• **What the task asks**
Check each line of the material. Copy those containing "hidT".

####################

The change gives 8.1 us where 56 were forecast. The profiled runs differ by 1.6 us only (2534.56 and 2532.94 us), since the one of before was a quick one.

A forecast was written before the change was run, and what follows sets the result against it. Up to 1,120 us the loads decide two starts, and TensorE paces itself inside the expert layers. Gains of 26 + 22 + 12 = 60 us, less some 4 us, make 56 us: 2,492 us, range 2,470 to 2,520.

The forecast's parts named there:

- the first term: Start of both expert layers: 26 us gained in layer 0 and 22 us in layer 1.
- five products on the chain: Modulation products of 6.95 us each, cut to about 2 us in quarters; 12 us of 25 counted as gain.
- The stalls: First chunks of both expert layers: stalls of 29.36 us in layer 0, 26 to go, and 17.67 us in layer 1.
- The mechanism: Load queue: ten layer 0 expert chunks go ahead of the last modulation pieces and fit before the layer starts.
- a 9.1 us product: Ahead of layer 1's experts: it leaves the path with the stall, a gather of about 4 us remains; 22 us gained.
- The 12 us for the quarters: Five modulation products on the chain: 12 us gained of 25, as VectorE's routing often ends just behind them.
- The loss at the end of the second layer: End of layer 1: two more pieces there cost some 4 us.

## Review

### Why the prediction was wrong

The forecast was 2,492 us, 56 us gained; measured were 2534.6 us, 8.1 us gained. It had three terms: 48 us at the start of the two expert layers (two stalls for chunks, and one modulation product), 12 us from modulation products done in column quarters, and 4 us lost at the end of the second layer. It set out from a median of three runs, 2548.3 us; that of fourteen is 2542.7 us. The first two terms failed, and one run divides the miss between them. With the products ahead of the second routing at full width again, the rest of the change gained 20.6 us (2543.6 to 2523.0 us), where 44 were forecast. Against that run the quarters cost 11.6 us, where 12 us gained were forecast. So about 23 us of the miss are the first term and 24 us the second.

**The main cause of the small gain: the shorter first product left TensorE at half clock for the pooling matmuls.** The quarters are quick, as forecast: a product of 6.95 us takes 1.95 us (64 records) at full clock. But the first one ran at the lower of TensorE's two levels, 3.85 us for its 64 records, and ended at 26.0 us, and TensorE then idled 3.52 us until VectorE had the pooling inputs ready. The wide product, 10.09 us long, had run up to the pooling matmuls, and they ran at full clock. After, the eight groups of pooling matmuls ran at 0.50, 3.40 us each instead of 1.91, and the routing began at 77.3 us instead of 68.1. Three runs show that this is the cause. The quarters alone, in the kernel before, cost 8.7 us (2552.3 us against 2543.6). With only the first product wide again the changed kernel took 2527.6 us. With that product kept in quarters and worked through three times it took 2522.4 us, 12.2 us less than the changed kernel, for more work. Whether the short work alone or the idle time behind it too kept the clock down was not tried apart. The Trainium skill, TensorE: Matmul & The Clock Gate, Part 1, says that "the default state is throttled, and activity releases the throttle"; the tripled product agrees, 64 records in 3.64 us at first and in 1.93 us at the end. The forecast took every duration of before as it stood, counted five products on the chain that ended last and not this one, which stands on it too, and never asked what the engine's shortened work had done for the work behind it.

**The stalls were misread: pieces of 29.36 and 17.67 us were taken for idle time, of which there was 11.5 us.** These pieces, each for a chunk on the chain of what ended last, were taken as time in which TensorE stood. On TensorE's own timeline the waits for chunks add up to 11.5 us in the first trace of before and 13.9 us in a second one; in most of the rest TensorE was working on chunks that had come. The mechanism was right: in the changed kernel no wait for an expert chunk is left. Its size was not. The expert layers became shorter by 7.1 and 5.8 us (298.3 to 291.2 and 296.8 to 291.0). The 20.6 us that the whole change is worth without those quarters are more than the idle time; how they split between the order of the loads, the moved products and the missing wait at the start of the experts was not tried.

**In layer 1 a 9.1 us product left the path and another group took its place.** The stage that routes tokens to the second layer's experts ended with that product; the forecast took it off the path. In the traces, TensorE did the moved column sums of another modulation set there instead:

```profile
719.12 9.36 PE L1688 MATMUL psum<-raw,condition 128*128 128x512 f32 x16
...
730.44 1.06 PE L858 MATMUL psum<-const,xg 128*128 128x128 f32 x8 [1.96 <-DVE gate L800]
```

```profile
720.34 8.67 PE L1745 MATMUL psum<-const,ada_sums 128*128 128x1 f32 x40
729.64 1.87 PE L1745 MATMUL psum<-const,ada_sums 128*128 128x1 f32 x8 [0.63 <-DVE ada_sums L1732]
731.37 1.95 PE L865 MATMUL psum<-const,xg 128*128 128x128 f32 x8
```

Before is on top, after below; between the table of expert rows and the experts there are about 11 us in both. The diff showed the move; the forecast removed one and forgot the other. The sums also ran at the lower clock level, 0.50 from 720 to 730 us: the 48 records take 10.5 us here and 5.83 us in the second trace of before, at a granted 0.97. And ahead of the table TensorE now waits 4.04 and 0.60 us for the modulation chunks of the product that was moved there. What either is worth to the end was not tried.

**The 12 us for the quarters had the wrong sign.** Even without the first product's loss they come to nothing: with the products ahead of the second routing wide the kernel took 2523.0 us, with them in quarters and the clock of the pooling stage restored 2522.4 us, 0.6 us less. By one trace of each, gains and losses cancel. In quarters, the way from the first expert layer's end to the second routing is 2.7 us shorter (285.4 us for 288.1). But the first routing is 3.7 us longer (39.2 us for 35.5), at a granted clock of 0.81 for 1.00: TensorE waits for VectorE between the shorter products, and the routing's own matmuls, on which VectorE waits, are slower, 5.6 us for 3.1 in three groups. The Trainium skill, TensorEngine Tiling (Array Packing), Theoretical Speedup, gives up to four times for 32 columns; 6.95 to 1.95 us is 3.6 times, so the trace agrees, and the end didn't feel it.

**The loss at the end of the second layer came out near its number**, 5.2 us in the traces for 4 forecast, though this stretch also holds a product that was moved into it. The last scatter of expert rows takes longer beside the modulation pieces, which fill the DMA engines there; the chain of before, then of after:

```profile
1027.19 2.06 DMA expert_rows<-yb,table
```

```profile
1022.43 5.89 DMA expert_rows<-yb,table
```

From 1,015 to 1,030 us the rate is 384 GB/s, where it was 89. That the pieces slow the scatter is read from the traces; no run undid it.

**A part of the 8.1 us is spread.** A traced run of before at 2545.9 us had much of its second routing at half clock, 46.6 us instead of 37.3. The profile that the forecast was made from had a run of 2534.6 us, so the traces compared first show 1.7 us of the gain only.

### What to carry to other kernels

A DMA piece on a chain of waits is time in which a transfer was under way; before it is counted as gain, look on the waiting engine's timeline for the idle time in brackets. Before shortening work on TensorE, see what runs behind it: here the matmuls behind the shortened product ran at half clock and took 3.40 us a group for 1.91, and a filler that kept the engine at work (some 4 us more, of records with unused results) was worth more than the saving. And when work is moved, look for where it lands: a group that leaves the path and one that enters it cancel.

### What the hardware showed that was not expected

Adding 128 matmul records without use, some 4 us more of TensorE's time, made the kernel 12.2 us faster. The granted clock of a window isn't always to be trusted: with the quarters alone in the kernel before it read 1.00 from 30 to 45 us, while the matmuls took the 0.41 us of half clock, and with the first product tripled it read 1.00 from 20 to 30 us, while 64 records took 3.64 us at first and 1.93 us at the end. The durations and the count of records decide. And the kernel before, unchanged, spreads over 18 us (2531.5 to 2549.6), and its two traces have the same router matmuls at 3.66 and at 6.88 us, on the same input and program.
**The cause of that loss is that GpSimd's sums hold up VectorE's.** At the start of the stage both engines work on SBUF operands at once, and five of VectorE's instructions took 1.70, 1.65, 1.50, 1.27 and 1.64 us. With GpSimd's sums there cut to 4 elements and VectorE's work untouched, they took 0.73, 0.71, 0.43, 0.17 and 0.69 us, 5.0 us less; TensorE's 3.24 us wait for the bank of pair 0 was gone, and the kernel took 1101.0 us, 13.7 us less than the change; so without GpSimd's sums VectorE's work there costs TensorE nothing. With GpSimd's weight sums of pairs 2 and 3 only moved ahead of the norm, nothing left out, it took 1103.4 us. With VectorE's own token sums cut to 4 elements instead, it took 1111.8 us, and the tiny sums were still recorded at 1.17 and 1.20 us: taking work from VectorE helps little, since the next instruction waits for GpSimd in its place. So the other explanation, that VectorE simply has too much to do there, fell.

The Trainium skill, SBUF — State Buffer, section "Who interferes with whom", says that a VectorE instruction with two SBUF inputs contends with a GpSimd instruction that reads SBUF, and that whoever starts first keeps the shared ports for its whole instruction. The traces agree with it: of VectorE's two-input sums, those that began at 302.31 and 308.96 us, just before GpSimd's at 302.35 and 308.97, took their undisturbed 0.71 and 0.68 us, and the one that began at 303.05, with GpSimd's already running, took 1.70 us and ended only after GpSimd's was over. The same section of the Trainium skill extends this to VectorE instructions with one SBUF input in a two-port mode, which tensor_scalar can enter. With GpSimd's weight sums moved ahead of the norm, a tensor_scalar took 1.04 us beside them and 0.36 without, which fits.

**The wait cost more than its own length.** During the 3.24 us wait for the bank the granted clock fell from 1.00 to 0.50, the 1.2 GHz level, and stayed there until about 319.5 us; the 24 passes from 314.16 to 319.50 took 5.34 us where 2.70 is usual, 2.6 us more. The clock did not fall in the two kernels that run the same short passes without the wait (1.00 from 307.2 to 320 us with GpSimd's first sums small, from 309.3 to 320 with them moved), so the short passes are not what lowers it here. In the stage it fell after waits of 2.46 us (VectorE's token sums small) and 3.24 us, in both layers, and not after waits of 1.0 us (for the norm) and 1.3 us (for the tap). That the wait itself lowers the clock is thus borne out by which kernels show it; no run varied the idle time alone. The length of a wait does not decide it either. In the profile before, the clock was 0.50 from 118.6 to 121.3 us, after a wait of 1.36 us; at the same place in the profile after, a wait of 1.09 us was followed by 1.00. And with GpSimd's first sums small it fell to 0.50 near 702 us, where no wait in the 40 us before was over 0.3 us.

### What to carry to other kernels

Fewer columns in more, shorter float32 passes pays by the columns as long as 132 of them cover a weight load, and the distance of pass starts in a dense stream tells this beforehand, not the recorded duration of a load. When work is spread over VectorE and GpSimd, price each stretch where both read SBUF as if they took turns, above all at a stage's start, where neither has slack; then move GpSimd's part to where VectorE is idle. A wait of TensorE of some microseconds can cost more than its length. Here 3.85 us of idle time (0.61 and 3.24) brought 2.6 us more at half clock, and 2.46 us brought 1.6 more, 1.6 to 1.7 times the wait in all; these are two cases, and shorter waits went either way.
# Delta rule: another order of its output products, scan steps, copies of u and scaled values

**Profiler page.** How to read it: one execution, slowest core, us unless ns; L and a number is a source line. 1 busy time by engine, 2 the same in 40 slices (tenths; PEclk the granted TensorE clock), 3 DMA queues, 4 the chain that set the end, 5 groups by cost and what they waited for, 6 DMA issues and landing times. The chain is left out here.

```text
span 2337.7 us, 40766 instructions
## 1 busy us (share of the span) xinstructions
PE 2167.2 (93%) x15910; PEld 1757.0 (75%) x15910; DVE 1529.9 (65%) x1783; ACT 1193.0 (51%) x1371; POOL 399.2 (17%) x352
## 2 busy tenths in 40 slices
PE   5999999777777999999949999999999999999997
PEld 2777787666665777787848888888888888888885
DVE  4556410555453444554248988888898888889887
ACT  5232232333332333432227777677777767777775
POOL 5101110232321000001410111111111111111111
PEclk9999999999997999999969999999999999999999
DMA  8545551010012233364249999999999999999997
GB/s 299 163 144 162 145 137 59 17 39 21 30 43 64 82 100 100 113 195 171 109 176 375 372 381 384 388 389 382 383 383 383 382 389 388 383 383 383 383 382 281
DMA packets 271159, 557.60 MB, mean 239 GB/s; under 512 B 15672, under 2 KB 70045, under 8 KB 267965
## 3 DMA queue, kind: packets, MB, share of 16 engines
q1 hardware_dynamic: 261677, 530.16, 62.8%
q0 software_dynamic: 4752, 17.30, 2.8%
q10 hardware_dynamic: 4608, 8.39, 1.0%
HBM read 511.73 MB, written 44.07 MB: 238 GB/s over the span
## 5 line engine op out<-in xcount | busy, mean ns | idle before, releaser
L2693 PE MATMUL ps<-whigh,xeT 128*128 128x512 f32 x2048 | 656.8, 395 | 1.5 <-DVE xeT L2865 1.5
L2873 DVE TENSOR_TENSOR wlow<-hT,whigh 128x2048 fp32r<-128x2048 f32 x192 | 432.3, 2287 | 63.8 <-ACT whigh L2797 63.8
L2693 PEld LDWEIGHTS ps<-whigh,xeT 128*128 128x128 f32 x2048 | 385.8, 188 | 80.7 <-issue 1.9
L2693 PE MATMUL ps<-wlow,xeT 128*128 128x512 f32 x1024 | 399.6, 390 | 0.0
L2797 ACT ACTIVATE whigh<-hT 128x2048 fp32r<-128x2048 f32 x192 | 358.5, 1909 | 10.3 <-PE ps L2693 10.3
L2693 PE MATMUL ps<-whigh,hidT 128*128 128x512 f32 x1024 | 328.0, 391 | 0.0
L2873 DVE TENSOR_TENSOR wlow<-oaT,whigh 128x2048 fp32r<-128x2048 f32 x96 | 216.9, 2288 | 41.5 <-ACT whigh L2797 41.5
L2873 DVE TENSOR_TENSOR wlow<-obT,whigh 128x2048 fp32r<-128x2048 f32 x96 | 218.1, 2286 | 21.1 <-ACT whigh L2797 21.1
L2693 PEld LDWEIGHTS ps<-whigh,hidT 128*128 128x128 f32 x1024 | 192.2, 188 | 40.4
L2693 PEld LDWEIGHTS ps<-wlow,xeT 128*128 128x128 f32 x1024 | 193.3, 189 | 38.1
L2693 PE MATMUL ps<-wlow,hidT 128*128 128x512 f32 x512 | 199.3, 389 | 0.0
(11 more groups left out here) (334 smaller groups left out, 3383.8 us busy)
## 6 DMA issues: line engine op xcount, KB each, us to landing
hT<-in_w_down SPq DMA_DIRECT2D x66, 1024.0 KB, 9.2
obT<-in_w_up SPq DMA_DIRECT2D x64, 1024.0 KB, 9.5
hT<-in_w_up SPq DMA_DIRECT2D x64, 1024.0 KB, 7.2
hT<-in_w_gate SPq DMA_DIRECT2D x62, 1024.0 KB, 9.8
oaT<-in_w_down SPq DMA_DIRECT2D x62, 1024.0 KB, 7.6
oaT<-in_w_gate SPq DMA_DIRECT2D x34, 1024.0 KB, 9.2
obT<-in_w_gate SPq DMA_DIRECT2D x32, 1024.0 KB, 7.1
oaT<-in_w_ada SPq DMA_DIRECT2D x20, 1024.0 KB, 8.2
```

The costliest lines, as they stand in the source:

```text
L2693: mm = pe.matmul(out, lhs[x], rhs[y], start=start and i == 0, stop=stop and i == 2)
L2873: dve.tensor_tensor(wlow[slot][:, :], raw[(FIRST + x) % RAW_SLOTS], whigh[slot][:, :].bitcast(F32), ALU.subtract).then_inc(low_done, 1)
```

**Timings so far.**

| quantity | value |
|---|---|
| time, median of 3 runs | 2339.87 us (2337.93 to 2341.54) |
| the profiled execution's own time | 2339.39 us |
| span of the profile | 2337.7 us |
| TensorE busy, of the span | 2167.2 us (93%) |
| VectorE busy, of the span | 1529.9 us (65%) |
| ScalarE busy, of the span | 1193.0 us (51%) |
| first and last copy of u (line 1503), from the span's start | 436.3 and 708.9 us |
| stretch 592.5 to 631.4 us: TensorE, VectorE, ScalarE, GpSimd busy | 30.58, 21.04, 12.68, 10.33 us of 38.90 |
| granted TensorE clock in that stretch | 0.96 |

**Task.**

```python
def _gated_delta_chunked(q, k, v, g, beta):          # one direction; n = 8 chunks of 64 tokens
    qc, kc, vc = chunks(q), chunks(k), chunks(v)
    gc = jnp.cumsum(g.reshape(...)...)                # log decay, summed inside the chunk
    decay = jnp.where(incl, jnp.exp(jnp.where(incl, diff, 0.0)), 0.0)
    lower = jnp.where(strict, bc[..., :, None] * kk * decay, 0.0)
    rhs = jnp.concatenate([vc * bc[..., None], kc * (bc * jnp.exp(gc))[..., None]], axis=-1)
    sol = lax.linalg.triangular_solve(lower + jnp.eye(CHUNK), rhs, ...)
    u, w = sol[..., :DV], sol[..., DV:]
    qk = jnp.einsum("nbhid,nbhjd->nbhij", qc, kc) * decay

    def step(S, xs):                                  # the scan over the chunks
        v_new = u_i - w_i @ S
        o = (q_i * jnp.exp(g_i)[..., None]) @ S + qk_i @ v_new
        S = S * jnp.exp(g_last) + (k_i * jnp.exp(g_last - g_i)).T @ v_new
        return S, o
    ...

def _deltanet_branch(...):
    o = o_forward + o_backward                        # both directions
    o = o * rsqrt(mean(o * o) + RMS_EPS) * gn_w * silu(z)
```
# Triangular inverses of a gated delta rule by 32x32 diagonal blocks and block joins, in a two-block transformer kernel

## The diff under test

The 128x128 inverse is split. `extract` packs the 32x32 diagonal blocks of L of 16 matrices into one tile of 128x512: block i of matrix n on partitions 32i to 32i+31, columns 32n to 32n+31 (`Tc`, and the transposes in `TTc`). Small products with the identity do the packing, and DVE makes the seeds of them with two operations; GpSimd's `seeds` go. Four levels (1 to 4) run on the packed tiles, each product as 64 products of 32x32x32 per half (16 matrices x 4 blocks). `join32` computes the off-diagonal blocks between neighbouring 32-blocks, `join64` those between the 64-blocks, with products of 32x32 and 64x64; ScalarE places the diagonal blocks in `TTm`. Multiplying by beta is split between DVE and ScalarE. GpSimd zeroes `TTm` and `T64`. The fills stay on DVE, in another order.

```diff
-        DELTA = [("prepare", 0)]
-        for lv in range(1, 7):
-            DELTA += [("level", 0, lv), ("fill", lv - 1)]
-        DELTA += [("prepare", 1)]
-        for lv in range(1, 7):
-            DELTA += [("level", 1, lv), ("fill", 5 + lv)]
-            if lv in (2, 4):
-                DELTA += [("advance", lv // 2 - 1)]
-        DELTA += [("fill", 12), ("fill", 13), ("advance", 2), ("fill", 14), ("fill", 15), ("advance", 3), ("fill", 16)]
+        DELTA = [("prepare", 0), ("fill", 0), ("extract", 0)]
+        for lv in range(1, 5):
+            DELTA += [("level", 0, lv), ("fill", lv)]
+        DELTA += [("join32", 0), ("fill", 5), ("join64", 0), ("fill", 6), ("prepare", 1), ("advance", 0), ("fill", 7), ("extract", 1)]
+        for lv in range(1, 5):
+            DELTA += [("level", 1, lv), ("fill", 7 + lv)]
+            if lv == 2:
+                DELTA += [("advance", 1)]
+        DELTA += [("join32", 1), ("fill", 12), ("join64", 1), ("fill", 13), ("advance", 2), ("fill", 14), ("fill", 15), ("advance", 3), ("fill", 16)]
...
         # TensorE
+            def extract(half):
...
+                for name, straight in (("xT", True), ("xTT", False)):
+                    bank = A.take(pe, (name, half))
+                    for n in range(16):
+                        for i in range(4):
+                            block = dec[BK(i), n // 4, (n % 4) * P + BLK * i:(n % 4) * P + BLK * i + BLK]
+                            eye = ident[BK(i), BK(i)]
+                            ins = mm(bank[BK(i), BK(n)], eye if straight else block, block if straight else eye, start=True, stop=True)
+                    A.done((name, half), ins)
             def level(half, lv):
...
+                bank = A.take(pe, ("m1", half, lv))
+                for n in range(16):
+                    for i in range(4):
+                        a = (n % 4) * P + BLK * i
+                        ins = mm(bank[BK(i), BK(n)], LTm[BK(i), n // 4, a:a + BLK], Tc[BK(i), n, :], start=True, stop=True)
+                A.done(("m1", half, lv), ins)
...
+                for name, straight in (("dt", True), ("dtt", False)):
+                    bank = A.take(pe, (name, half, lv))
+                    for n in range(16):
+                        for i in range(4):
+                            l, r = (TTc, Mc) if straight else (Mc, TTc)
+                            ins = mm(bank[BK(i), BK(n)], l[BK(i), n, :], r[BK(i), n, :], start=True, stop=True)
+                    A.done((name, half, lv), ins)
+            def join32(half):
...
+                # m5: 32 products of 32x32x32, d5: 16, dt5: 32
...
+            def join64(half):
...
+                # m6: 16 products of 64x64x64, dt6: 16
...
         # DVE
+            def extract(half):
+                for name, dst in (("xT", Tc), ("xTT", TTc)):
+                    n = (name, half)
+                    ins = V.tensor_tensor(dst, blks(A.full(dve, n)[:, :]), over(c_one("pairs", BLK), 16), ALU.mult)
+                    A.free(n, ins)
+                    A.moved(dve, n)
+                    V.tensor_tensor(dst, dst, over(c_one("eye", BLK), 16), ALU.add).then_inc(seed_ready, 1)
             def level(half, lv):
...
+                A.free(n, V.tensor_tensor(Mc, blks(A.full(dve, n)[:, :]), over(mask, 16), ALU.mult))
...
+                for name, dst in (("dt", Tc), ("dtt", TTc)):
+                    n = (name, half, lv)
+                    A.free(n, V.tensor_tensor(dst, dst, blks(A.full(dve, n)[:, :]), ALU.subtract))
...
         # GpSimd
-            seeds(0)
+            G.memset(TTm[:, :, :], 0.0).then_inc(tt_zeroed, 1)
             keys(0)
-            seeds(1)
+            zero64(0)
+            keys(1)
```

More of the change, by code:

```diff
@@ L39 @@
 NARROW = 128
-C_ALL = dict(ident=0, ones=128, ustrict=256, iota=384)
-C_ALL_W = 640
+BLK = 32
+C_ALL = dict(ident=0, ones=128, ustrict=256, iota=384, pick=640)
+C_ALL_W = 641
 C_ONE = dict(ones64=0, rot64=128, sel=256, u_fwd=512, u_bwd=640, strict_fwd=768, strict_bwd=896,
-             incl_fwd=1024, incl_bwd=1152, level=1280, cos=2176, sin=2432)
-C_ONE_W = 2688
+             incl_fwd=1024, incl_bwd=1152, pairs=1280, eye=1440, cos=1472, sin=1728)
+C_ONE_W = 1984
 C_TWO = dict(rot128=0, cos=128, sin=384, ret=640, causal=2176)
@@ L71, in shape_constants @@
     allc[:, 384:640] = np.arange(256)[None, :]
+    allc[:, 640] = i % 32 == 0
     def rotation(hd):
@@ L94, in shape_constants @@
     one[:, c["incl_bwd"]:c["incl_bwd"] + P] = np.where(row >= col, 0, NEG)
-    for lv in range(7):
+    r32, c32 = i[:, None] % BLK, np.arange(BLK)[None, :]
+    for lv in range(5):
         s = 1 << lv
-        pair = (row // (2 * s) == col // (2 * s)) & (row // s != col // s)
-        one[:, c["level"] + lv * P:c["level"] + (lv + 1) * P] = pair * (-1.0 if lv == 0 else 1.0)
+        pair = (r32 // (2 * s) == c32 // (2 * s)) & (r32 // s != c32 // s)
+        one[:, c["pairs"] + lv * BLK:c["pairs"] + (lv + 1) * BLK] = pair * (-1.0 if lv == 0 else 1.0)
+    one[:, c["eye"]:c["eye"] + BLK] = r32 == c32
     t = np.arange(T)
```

####################

• **Worked solution**
L2693 PE MATMUL ps<-whigh,hidT 128*128 128x512 f32 x1024 | 328.0, 391 | 0.0
L2693 PEld LDWEIGHTS ps<-whigh,hidT 128*128 128x128 f32 x1024 | 192.2, 188 | 40.4
L2693 PE MATMUL ps<-wlow,hidT 128*128 128x512 f32 x512 | 199.3, 389 | 0.0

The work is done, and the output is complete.